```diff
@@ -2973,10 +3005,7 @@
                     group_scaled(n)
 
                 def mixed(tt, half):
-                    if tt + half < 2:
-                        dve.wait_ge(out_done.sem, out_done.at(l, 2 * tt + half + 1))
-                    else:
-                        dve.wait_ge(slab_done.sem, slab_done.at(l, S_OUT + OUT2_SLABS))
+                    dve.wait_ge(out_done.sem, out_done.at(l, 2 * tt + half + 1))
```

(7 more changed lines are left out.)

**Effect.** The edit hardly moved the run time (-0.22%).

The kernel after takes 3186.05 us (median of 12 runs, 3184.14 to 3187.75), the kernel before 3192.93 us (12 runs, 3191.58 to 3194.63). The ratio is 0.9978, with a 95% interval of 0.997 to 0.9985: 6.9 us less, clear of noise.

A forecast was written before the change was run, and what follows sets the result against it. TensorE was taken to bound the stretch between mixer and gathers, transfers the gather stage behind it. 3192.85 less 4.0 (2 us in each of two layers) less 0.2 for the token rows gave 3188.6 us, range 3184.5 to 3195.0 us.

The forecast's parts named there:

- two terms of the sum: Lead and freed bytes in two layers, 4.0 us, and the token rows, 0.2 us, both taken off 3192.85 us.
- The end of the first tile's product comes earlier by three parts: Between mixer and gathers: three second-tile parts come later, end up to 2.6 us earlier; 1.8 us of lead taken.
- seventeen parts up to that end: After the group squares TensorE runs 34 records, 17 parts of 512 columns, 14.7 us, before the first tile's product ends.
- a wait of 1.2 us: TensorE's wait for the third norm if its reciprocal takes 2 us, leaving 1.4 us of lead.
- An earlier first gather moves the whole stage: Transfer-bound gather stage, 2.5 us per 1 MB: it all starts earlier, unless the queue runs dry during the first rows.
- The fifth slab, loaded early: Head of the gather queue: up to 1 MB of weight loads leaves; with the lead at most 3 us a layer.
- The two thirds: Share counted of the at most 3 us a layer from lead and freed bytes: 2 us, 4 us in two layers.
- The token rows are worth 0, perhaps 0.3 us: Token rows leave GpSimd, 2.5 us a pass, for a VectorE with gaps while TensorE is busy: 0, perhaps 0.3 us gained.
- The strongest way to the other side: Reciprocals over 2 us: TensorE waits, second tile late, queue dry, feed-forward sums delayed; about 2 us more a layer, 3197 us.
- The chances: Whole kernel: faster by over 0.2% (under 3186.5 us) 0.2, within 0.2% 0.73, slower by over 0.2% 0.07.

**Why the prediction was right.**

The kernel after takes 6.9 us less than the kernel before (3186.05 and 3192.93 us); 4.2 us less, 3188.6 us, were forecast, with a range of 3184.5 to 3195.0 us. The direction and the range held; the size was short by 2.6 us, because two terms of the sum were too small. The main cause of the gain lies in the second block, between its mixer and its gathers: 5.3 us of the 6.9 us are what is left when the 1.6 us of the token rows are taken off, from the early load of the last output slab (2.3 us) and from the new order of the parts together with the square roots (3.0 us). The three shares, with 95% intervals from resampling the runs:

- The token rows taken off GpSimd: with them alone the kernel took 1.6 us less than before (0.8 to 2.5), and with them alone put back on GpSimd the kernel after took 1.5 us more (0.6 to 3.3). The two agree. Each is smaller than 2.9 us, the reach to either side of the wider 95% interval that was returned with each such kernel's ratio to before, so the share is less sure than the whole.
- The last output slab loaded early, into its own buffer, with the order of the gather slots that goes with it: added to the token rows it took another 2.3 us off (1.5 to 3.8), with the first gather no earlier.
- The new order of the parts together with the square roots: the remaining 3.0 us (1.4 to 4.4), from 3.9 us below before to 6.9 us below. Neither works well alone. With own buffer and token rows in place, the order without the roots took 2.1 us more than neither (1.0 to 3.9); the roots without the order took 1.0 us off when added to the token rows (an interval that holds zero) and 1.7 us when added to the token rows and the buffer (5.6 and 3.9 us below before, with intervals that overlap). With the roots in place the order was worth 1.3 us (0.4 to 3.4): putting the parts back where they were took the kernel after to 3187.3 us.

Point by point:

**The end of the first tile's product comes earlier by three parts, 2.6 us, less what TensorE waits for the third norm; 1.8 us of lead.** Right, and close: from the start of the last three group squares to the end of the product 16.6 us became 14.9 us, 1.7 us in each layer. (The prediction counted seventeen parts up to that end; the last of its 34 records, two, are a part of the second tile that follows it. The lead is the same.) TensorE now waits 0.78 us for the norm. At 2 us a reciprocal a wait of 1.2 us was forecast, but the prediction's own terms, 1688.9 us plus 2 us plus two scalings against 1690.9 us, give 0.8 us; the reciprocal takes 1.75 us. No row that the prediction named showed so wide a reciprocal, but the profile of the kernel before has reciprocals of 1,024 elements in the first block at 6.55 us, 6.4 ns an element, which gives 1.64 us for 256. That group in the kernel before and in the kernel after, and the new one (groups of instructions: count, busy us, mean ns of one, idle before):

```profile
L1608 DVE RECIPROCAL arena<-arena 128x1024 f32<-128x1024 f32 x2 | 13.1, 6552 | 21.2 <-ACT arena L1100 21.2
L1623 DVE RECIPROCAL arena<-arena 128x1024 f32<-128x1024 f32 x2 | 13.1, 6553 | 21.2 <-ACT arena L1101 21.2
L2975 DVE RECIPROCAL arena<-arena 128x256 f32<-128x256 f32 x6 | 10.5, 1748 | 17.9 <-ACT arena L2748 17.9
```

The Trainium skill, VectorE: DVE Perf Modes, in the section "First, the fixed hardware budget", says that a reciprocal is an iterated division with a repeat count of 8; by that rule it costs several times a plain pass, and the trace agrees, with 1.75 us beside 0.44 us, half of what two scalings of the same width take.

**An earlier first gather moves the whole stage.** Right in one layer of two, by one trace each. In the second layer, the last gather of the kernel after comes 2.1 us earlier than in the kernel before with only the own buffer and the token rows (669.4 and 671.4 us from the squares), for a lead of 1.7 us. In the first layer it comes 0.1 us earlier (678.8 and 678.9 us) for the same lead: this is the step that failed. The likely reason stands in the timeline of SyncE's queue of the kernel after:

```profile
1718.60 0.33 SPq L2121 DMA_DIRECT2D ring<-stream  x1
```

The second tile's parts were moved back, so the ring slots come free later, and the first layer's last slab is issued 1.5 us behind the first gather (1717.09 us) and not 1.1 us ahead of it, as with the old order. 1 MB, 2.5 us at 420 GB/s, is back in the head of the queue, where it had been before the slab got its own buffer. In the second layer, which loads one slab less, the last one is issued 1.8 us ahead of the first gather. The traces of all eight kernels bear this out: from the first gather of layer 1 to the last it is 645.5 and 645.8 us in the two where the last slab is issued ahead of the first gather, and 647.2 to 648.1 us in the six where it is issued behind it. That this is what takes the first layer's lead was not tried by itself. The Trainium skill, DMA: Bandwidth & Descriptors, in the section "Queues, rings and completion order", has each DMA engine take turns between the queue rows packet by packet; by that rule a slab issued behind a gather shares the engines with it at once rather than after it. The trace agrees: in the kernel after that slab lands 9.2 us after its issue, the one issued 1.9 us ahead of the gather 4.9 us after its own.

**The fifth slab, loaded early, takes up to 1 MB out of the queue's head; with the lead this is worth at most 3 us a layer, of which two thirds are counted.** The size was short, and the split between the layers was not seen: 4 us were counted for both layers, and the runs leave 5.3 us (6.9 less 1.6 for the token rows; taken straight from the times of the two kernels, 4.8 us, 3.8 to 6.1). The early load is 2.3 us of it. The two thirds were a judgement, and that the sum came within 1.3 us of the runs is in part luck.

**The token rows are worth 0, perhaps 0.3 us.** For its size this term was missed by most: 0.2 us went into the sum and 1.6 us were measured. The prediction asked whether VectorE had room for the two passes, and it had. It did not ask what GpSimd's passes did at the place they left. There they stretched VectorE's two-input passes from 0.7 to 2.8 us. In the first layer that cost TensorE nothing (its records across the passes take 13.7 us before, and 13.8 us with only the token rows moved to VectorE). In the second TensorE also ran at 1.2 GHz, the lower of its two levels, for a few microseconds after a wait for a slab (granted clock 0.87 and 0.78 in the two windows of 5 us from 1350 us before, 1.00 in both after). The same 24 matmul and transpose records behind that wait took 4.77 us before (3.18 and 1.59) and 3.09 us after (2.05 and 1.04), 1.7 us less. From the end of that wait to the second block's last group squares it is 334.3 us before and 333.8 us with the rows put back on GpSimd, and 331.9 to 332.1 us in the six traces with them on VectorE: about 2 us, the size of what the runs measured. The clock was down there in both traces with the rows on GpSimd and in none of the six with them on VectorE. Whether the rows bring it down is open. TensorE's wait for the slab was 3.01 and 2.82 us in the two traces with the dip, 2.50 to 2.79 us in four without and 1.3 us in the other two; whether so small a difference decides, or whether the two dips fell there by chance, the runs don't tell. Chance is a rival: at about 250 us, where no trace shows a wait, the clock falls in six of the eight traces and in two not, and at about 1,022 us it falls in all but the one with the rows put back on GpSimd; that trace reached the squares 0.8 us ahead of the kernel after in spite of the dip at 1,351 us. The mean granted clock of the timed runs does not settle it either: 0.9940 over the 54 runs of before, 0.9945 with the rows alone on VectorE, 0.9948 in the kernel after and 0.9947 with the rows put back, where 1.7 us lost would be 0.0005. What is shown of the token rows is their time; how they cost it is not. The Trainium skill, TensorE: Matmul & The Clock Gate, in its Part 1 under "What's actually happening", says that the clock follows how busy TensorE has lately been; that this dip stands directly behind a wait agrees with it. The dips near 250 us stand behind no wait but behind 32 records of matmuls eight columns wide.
---
Copy each line of the material where "bytes" is found.

→ **REPLY TO THE TASK**:
- two terms of the sum: Lead and freed bytes in two layers, 4.0 us, and the token rows, 0.2 us, both taken off 3192.85 us.
- The two thirds: Share counted of the at most 3 us a layer from lead and freed bytes: 2 us, 4 us in two layers.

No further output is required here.